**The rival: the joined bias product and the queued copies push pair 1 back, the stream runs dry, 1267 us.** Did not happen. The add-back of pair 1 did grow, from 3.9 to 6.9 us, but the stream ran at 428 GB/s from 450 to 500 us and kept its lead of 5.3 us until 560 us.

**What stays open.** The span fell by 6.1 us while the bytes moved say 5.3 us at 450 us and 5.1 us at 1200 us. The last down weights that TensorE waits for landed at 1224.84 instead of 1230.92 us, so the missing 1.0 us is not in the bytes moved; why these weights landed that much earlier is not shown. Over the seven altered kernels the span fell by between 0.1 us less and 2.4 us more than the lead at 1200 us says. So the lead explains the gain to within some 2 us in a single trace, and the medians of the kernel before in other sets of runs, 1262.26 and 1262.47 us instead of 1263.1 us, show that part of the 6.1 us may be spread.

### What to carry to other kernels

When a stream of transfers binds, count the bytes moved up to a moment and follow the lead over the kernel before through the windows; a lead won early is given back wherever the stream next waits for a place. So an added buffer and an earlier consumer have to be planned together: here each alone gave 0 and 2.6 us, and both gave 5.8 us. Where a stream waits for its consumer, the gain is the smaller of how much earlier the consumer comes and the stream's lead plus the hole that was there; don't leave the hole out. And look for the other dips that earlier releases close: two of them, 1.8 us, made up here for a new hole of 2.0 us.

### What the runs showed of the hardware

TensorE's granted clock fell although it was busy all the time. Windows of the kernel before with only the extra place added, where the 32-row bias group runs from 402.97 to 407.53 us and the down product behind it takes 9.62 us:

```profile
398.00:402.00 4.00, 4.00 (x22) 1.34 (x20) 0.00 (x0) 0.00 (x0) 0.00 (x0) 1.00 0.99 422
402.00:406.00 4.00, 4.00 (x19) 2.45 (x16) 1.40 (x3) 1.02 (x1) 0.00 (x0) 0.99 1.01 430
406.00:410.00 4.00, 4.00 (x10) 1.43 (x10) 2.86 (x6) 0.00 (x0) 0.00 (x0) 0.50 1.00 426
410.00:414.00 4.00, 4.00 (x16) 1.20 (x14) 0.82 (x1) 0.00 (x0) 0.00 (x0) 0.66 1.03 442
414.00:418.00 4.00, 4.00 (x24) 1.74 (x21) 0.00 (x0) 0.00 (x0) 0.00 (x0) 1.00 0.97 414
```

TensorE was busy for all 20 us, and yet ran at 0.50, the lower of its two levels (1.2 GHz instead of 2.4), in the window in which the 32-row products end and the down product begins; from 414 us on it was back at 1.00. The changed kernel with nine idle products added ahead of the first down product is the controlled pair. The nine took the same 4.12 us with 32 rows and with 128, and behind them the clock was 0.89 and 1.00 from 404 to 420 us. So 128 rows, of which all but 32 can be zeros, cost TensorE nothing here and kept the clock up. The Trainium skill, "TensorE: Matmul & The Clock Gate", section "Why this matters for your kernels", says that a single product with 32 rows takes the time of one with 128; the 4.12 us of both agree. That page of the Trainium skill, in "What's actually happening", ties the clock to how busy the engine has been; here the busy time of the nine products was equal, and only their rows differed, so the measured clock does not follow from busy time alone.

****************************************

About this exercise:
The answer must be every line of the records above that holds the word "bias".

Solution below:
**The rival: the joined bias product and the queued copies push pair 1 back, the stream runs dry, 1267 us.** Did not happen. The add-back of pair 1 did grow, from 3.9 to 6.9 us, but the stream ran at 428 GB/s from 450 to 500 us and kept its lead of 5.3 us until 560 us.
TensorE's granted clock fell although it was busy all the time. Windows of the kernel before with only the extra place added, where the 32-row bias group runs from 402.97 to 407.53 us and the down product behind it takes 9.62 us:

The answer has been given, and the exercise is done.